### The problem
Which lines below fall between the one containing "1.2, 0 us |" and the one containing "- The wait at unit 5: Second"? Repeat them exactly, counting both of those lines, and add nothing else.

[Records excerpted from a collection]
◆ ◆ ◆ ◆ ◆

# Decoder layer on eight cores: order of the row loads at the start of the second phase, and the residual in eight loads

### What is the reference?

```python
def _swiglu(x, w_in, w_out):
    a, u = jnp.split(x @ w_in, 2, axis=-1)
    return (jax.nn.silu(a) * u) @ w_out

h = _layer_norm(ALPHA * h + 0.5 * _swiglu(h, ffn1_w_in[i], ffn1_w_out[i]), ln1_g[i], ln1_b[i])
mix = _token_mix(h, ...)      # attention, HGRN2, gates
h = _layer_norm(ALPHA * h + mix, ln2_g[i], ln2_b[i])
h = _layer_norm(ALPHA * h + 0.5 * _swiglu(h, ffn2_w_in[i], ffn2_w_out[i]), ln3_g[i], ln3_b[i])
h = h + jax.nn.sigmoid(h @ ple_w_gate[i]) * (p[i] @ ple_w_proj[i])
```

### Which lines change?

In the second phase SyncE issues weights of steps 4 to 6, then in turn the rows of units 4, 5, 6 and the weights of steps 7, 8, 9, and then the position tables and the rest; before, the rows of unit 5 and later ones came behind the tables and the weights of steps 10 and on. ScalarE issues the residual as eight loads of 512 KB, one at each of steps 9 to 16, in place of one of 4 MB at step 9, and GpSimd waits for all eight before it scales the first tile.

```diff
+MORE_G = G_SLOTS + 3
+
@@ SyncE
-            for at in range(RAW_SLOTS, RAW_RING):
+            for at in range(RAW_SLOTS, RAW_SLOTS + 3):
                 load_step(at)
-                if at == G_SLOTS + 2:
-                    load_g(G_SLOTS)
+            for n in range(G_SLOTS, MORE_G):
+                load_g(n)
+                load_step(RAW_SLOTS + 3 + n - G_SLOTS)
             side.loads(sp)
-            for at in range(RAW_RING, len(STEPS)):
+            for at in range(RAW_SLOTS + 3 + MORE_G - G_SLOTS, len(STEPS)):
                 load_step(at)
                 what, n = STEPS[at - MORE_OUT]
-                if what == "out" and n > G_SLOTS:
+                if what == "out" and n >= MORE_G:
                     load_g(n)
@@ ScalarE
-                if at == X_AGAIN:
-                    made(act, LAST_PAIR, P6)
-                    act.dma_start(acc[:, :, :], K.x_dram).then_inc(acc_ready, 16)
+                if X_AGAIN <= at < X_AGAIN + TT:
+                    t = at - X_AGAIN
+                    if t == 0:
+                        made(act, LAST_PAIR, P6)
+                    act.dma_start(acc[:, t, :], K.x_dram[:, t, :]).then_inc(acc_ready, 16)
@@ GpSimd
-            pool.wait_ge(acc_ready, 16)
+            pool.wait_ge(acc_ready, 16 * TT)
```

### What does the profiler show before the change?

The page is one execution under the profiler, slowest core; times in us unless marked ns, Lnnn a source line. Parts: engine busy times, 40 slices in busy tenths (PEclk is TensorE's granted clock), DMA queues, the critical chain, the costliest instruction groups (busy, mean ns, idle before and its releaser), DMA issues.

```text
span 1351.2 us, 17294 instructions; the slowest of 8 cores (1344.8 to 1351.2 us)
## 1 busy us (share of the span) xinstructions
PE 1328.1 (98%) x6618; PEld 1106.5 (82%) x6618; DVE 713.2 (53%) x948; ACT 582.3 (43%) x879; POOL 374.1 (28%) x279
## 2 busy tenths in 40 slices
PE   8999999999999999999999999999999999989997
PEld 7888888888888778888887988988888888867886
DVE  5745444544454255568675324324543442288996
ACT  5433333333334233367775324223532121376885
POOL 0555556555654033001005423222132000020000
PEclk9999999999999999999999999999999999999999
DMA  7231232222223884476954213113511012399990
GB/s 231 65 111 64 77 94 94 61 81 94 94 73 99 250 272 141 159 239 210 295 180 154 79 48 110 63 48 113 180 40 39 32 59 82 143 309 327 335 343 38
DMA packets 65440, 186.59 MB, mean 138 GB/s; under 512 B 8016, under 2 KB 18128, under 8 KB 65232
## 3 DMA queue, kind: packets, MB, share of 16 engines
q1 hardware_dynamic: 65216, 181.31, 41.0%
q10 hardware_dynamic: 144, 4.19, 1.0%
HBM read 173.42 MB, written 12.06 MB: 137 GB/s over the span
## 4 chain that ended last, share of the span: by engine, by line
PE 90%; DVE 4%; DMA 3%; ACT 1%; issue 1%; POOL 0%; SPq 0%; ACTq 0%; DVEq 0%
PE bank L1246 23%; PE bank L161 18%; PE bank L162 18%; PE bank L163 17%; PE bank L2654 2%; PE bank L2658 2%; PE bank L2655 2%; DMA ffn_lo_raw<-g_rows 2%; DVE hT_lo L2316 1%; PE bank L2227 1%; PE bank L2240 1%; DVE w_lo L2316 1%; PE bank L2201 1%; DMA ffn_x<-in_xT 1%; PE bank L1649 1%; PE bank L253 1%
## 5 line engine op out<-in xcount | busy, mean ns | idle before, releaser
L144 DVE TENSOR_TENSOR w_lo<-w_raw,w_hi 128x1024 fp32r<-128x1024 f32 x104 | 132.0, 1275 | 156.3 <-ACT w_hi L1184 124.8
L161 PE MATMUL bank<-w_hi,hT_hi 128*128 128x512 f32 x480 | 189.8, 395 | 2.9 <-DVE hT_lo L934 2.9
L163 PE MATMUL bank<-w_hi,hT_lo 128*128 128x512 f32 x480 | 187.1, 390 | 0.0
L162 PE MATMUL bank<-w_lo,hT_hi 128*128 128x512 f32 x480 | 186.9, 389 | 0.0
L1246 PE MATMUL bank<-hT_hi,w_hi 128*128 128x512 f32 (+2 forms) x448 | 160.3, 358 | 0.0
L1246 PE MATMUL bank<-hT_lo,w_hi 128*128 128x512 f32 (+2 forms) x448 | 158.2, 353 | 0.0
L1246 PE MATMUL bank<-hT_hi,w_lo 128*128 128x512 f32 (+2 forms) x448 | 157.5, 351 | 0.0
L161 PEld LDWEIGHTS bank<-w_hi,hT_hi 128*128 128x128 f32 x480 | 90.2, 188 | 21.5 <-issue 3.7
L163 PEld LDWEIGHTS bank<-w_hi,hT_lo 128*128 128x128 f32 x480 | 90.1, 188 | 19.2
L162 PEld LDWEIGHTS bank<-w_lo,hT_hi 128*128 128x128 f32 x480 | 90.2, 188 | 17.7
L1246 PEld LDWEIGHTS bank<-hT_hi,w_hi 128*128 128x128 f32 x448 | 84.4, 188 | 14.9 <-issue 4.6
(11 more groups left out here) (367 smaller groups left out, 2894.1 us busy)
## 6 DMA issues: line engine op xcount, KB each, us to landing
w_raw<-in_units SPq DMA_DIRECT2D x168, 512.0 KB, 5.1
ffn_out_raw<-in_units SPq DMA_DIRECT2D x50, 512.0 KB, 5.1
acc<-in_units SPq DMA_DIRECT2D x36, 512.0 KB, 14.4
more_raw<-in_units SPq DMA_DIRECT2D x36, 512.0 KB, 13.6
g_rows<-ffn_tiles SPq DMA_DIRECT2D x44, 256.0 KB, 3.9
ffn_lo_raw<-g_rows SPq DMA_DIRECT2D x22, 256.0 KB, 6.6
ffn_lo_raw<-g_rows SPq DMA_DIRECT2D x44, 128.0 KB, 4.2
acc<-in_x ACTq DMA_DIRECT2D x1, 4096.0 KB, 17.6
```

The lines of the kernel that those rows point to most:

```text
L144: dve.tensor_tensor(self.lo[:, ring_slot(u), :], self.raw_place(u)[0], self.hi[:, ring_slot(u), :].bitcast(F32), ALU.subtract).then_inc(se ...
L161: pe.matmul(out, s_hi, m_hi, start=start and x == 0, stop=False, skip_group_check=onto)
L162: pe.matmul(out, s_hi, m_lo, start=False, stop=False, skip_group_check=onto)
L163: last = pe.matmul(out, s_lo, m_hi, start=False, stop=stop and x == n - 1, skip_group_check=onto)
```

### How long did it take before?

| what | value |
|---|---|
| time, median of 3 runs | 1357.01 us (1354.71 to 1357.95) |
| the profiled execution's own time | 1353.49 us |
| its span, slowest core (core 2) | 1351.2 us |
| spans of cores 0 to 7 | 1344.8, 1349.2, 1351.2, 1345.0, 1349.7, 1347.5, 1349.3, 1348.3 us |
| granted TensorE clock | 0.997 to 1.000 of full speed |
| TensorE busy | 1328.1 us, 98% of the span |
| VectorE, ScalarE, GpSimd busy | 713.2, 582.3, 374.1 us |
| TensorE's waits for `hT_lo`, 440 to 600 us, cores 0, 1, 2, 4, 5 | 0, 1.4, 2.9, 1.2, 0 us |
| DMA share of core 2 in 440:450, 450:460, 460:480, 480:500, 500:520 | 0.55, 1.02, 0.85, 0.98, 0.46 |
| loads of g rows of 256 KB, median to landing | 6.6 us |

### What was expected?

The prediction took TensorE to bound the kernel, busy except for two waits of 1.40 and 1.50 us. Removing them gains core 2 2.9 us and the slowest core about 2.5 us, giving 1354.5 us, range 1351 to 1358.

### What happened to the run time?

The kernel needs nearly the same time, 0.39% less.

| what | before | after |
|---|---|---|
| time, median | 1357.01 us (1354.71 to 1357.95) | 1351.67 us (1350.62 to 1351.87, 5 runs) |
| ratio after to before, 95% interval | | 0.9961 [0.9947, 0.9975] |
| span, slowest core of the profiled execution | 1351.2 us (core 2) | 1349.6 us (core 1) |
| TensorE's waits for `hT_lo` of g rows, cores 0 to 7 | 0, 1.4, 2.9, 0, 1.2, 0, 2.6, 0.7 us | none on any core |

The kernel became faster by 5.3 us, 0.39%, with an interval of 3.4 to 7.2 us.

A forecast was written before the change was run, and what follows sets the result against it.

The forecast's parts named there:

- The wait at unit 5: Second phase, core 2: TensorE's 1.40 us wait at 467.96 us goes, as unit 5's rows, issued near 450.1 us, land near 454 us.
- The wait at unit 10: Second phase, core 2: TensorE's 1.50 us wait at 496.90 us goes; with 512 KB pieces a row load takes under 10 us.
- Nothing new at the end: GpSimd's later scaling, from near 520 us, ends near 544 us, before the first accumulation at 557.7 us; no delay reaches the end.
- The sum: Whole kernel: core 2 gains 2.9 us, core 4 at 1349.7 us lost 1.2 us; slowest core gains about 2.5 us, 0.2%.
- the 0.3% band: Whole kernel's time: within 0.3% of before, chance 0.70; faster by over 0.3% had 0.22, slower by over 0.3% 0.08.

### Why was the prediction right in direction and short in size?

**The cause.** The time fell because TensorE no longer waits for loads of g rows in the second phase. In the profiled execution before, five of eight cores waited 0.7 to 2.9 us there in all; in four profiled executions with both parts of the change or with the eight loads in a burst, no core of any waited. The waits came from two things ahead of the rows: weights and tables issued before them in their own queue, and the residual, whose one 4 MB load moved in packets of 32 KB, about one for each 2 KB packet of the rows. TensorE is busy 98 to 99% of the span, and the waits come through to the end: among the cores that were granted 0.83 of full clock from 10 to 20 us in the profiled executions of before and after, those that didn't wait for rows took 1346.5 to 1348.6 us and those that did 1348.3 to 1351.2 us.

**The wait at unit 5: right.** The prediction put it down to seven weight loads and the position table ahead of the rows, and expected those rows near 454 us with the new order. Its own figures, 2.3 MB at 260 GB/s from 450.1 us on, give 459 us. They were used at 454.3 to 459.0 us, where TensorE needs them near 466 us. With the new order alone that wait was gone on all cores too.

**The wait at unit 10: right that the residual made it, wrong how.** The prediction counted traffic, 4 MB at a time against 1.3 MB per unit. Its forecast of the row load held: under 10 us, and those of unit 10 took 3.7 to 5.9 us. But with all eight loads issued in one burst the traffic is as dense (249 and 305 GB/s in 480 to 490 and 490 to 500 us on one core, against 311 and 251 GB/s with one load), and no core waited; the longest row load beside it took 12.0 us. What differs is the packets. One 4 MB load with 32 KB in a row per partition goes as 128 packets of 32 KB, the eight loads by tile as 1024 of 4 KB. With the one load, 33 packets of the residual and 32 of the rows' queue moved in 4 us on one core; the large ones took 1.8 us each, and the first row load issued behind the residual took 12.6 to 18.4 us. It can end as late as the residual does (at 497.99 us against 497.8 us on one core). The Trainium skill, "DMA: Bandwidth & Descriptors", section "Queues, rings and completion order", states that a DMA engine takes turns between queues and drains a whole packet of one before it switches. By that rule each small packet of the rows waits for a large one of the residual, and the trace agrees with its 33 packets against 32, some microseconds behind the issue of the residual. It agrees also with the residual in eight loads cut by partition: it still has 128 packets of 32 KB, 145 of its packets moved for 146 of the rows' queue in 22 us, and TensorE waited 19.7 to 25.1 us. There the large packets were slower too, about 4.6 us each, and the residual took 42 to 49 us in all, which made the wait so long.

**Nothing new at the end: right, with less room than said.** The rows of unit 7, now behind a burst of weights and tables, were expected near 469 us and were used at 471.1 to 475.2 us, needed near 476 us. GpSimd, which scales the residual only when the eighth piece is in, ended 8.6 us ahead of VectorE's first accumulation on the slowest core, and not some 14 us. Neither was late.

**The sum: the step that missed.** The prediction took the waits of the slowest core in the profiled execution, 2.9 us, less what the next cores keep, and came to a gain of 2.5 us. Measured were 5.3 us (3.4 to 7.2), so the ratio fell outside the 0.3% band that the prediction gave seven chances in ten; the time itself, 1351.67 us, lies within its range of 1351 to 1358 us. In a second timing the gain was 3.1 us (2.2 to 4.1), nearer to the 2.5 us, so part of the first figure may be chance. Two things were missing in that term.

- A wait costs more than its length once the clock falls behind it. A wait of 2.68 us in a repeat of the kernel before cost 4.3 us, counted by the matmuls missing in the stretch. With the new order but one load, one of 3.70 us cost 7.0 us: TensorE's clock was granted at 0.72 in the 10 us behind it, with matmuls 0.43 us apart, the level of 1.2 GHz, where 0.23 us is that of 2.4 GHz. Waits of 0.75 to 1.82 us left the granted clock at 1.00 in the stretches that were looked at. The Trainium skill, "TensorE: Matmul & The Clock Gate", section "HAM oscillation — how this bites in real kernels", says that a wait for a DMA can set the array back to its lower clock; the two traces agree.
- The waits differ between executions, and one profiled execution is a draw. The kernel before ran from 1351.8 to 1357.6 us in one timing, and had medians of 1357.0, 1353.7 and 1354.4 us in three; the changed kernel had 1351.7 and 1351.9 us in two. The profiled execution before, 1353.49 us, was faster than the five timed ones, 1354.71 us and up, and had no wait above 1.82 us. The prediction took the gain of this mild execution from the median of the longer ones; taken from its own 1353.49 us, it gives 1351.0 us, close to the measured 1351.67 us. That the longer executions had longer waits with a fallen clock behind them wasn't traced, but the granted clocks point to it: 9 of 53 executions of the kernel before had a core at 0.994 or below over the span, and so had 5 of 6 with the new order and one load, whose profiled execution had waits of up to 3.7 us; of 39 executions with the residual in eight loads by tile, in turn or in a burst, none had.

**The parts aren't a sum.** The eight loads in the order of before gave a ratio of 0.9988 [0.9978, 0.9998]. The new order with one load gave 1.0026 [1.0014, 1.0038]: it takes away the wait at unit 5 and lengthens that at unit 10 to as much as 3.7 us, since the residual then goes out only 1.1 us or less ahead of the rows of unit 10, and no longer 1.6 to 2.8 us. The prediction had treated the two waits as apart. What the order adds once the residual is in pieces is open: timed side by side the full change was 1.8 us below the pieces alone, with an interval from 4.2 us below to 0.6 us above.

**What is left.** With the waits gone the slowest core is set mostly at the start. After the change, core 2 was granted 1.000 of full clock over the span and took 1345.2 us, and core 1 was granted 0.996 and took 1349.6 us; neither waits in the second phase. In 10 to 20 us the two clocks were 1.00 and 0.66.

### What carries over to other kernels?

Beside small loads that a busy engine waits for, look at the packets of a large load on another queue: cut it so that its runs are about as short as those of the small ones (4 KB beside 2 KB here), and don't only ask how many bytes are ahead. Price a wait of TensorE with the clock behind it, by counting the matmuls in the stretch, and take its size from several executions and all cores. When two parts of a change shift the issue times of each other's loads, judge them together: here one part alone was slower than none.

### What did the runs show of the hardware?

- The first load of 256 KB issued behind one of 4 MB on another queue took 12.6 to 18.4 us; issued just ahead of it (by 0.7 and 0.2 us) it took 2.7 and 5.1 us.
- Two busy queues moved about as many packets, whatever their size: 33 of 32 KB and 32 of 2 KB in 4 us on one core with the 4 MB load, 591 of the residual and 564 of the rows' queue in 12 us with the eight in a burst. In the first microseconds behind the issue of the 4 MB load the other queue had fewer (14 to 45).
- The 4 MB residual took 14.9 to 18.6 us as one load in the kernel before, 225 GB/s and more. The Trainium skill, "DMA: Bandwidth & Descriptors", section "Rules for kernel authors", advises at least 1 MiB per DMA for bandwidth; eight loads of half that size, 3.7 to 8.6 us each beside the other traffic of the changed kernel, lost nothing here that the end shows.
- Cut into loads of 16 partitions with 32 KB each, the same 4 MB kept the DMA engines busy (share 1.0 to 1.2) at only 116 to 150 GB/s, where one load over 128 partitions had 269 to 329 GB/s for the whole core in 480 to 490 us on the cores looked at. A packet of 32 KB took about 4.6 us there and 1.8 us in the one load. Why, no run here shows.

◆ ◆ ◆ ◆ ◆

### Solution below
| TensorE's waits for `hT_lo`, 440 to 600 us, cores 0, 1, 2, 4, 5 | 0, 1.4, 2.9, 1.2, 0 us |
| DMA share of core 2 in 440:450, 450:460, 460:480, 480:500, 500:520 | 0.55, 1.02, 0.85, 0.98, 0.46 |
| loads of g rows of 256 KB, median to landing | 6.6 us |

### What was expected?

The prediction took TensorE to bound the kernel, busy except for two waits of 1.40 and 1.50 us. Removing them gains core 2 2.9 us and the slowest core about 2.5 us, giving 1354.5 us, range 1351 to 1358.

### What happened to the run time?

The kernel needs nearly the same time, 0.39% less.

| what | before | after |
|---|---|---|
| time, median | 1357.01 us (1354.71 to 1357.95) | 1351.67 us (1350.62 to 1351.87, 5 runs) |
| ratio after to before, 95% interval | | 0.9961 [0.9947, 0.9975] |
| span, slowest core of the profiled execution | 1351.2 us (core 2) | 1349.6 us (core 1) |
| TensorE's waits for `hT_lo` of g rows, cores 0 to 7 | 0, 1.4, 2.9, 0, 1.2, 0, 2.6, 0.7 us | none on any core |

The kernel became faster by 5.3 us, 0.39%, with an interval of 3.4 to 7.2 us.

A forecast was written before the change was run, and what follows sets the result against it.

The forecast's parts named there:

- The wait at unit 5: Second phase, core 2: TensorE's 1.40 us wait at 467.96 us goes, as unit 5's rows, issued near 450.1 us, land near 454 us.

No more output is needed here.